* **PROVIDED MATERIAL**
------

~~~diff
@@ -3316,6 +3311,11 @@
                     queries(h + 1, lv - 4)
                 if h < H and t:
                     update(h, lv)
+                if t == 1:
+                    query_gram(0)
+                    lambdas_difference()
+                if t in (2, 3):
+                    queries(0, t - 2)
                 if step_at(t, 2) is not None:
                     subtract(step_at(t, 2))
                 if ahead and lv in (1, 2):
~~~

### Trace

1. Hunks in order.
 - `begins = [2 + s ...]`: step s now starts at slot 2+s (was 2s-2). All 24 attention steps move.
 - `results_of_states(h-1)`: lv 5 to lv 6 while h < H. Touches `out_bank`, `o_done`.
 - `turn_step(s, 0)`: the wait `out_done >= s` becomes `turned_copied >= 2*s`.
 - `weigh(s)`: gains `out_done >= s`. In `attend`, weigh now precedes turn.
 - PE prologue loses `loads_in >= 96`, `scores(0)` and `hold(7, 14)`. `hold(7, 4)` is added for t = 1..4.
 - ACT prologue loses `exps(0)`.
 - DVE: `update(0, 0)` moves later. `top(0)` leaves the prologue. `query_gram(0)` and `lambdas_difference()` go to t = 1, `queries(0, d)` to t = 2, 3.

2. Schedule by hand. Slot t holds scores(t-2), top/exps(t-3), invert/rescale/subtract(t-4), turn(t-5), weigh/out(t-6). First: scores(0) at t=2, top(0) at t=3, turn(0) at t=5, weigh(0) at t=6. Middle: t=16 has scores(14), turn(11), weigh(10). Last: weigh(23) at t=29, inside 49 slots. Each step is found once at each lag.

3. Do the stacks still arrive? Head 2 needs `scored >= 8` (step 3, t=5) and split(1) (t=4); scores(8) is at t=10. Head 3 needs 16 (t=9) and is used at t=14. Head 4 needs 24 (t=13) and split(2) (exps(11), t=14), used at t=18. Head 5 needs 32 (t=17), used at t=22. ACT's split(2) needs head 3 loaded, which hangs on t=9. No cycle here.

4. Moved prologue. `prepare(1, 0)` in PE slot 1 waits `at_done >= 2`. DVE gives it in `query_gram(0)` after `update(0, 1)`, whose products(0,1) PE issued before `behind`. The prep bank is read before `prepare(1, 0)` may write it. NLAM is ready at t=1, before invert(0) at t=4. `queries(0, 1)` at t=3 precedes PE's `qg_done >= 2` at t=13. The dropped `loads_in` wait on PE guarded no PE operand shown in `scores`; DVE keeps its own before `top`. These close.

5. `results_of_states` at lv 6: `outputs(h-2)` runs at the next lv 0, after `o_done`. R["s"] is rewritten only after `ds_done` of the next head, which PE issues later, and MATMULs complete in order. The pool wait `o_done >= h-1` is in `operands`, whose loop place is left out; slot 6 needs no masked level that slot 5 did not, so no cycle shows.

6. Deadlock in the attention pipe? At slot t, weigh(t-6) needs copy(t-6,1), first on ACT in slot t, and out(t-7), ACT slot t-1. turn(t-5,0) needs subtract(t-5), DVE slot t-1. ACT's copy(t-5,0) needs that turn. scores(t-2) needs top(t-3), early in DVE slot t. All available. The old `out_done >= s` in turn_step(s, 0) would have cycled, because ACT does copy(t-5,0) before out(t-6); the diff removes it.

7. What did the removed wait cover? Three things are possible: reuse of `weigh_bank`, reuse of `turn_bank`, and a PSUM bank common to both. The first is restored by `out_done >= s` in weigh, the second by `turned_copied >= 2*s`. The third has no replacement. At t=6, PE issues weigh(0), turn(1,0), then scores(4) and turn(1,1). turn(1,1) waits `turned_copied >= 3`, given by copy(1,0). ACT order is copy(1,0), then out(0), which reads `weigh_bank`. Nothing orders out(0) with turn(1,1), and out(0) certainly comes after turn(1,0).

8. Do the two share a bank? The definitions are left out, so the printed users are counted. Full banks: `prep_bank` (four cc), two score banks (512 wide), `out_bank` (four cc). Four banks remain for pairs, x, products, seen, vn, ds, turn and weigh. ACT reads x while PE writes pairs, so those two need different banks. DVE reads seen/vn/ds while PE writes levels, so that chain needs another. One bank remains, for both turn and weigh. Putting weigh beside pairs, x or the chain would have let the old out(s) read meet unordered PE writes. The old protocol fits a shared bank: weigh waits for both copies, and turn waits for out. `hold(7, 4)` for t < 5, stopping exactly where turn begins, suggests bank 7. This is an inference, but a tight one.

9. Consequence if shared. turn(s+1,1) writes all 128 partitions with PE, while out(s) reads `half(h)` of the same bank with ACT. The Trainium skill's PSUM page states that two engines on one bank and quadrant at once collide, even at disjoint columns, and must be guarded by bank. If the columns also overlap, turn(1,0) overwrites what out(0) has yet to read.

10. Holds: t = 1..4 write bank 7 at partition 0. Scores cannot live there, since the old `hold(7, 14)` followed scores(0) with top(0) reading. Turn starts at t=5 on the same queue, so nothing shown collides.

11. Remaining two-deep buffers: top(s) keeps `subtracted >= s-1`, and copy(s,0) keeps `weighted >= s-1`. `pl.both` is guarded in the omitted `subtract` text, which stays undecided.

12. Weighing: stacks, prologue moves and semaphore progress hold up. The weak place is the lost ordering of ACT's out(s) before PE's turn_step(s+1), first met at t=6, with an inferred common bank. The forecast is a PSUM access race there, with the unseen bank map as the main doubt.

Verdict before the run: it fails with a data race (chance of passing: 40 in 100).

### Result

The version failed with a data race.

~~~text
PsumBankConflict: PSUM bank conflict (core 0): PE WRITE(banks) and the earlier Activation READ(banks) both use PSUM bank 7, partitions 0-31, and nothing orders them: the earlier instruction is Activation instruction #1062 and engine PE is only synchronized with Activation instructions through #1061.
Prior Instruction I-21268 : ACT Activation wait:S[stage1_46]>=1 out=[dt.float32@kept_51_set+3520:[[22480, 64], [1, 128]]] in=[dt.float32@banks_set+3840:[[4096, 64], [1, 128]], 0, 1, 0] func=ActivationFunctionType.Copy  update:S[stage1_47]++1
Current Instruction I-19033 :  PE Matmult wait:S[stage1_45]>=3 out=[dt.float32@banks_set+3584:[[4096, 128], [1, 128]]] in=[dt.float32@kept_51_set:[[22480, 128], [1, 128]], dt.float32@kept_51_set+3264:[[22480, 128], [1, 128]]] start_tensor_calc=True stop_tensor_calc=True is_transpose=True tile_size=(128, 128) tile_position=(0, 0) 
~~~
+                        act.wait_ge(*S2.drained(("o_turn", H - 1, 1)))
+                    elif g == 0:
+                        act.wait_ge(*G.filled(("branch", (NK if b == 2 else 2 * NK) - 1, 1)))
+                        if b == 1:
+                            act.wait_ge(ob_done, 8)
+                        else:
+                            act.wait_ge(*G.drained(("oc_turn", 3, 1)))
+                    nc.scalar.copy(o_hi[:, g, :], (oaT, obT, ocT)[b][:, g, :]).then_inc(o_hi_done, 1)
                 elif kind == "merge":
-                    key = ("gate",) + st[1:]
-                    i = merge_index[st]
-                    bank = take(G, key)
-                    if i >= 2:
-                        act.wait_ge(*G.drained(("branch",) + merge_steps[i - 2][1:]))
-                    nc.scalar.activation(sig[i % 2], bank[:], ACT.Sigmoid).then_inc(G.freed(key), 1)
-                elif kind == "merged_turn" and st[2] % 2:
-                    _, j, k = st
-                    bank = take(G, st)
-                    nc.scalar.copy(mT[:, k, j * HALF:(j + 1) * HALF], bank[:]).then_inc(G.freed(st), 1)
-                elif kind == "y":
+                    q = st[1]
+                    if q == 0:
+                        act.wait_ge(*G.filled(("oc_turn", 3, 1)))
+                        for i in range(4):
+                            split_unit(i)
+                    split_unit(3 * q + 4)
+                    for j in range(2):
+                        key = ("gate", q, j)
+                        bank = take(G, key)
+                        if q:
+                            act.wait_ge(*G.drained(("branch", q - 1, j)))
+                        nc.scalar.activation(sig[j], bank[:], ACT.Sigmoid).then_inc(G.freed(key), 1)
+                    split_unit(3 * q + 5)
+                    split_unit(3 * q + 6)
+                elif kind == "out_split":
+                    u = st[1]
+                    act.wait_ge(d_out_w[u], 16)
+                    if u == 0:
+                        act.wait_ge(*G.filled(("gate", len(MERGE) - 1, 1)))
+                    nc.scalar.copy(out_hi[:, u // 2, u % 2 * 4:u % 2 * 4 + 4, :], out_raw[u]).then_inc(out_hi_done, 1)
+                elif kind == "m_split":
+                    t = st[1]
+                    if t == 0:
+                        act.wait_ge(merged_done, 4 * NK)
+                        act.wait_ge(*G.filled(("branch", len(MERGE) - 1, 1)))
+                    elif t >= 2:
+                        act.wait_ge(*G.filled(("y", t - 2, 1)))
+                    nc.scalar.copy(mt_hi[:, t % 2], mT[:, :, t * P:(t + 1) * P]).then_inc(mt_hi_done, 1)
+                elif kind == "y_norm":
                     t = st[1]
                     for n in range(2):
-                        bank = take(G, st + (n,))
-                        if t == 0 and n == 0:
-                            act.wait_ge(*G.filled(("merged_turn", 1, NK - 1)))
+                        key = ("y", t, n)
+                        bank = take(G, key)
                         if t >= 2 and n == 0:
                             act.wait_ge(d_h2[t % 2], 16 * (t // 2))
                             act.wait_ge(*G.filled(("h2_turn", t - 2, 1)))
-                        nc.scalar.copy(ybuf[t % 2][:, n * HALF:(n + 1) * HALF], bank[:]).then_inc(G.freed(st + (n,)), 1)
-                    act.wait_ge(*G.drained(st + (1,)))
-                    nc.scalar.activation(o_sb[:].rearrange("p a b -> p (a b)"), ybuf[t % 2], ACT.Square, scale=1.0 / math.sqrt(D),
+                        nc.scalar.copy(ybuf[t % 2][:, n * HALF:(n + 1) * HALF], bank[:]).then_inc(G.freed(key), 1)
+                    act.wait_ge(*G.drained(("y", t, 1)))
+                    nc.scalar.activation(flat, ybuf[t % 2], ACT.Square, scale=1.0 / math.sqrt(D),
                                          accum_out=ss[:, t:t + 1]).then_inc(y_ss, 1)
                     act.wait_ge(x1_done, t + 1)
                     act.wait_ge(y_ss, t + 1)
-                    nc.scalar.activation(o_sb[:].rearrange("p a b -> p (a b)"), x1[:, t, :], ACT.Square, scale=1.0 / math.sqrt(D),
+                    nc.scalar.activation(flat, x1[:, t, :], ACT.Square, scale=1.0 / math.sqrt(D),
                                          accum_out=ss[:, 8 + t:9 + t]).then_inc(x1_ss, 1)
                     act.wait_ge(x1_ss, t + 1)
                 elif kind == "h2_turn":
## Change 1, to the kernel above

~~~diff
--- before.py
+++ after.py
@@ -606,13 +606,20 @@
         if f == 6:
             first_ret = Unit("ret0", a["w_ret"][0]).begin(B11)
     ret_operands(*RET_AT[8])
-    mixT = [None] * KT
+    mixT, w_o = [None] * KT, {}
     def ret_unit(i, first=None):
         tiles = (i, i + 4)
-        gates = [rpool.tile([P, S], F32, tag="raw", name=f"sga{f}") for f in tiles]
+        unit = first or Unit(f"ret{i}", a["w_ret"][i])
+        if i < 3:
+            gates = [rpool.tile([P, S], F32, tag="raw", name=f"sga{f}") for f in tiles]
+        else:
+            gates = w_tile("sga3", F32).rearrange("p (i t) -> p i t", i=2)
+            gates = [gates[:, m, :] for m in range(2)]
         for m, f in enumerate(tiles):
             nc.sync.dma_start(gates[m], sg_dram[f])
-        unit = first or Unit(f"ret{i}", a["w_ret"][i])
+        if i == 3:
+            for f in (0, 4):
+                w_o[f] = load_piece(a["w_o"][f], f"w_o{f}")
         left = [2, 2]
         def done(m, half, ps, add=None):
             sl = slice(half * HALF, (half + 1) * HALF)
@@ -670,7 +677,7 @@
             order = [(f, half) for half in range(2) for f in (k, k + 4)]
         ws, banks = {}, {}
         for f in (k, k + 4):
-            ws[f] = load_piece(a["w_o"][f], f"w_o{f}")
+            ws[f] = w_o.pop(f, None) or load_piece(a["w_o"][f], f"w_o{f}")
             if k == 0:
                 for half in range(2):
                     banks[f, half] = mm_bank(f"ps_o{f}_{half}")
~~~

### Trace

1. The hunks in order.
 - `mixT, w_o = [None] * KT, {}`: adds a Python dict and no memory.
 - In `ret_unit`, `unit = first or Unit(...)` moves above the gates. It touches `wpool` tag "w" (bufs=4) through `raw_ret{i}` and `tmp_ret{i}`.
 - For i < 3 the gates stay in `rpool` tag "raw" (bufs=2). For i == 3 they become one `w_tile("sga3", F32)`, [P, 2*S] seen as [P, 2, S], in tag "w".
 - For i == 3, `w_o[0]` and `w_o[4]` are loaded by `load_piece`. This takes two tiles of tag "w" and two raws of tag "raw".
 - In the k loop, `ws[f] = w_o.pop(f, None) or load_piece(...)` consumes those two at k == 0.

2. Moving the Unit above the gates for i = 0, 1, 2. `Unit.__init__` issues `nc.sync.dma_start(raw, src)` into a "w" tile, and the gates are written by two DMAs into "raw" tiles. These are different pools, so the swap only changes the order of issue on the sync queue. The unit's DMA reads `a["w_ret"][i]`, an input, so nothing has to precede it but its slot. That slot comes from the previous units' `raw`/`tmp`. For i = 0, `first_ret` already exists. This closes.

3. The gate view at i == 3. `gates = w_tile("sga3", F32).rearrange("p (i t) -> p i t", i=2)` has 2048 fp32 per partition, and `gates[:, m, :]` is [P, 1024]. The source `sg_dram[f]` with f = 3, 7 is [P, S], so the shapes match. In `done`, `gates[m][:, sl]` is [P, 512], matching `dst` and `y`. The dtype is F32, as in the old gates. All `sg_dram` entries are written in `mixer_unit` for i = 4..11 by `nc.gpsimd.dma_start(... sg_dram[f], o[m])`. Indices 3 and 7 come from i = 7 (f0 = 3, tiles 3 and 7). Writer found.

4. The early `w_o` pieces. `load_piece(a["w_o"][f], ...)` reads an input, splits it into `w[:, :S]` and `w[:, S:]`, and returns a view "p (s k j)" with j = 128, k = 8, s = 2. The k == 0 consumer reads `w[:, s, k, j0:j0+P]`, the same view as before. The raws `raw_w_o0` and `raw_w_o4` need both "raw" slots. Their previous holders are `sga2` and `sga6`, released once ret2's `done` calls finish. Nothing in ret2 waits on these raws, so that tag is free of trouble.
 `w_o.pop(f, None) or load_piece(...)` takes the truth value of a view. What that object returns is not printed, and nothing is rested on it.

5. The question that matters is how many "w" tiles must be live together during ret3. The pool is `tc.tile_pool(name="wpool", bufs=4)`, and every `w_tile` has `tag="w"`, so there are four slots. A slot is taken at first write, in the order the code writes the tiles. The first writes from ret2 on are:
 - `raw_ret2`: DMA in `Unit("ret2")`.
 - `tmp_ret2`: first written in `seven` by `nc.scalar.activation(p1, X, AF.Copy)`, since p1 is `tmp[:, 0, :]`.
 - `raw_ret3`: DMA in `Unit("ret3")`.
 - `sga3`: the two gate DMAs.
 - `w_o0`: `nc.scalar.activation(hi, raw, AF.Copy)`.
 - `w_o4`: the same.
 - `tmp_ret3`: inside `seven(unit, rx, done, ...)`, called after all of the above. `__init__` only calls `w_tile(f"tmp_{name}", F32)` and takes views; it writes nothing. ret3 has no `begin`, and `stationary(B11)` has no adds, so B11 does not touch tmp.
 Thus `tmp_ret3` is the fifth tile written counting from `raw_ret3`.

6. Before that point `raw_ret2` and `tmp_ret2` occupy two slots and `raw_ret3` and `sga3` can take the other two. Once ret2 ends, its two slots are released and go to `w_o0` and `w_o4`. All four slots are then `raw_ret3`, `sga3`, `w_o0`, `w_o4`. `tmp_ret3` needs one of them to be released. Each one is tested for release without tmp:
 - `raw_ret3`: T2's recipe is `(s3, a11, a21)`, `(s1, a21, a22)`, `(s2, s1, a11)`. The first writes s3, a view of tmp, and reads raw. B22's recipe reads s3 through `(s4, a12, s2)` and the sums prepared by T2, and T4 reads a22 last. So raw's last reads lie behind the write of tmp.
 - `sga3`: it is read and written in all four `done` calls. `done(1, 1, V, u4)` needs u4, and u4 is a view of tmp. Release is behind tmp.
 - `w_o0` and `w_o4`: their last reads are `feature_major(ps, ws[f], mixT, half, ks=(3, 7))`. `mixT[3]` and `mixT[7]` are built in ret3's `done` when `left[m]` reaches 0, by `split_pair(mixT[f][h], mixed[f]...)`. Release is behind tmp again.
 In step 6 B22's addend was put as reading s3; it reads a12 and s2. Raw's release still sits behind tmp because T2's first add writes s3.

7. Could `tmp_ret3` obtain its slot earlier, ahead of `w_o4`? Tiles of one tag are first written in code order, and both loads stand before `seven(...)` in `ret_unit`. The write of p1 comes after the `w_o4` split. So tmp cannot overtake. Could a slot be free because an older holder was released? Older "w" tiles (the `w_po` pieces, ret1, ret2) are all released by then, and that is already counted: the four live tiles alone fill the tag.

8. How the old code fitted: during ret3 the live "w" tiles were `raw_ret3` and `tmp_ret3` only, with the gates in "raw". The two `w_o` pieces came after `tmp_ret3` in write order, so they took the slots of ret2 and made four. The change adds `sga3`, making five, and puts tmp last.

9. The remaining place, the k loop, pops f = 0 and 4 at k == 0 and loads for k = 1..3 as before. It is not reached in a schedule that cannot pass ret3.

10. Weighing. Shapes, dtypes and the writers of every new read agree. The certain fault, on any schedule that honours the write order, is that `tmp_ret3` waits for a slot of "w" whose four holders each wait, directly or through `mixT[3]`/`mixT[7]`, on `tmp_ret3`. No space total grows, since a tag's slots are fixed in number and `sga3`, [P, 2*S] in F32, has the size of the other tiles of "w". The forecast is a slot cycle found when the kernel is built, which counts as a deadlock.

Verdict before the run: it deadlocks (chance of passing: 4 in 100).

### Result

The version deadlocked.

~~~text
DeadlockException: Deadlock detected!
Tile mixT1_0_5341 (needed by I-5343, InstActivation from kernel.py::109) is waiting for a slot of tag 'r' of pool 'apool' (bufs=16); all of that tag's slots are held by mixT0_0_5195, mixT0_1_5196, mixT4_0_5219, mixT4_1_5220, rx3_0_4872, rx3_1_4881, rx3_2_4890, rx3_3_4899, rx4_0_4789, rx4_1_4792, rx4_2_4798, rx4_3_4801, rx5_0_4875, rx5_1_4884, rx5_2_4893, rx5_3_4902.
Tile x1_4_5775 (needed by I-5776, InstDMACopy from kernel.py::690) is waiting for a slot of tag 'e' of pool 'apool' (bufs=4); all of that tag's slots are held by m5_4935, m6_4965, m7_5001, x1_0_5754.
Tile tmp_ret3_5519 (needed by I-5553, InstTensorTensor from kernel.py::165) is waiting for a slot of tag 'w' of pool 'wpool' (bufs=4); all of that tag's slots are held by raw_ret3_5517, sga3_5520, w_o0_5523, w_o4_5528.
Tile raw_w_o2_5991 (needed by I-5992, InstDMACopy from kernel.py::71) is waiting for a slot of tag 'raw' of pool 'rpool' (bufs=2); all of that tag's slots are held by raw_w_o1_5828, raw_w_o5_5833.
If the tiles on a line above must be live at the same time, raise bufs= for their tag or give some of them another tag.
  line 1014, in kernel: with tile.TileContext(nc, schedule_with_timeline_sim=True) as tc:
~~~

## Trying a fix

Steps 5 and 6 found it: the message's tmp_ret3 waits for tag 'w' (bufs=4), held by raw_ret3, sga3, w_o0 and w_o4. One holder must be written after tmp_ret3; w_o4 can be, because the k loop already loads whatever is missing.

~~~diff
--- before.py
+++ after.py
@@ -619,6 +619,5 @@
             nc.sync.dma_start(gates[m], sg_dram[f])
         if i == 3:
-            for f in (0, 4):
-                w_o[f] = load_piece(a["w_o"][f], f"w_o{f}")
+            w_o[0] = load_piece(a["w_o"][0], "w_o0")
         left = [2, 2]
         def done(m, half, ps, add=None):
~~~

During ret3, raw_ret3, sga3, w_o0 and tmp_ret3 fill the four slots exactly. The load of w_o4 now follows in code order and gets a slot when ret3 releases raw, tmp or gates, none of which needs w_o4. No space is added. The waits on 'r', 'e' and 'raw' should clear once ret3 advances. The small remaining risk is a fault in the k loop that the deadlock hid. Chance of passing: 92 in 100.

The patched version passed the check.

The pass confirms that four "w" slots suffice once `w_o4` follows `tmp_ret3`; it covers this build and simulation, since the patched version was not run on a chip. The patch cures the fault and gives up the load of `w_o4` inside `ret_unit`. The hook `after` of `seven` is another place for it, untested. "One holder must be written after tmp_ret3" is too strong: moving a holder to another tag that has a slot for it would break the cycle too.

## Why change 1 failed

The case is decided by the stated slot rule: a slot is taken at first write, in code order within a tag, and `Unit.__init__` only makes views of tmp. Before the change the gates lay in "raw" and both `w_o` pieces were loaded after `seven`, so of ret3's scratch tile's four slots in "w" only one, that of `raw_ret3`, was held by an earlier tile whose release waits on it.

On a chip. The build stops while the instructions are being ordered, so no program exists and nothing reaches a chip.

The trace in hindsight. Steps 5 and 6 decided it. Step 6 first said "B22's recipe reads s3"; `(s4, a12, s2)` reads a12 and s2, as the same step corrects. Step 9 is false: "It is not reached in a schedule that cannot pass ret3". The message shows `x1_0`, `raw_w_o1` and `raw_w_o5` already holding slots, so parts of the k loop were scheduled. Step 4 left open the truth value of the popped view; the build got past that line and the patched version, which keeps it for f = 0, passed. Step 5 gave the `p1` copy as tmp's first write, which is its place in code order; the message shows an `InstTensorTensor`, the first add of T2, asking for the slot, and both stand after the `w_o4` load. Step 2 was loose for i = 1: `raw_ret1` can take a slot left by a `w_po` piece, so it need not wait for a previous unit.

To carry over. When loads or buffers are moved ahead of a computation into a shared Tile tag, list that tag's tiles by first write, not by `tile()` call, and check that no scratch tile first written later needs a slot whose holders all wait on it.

------

* **EXERCISE DETAILS**
Lines of the data above that include the string "common" must each be copied.

* **RESPONSE**
7. What did the removed wait cover? Three things are possible: reuse of `weigh_bank`, reuse of `turn_bank`, and a PSUM bank common to both. The first is restored by `out_done >= s` in weigh, the second by `turned_copied >= 2*s`. The third has no replacement. At t=6, PE issues weigh(0), turn(1,0), then scores(4) and turn(1,1). turn(1,1) waits `turned_copied >= 3`, given by copy(1,0). ACT order is copy(1,0), then out(0), which reads `weigh_bank`. Nothing orders out(0) with turn(1,1), and out(0) certainly comes after turn(1,0).
12. Weighing: stacks, prologue moves and semaphore progress hold up. The weak place is the lost ordering of ACT's out(s) before PE's turn_step(s+1), first met at t=6, with an inferred common bank. The forecast is a PSUM access race there, with the unseen bank map as the main doubt.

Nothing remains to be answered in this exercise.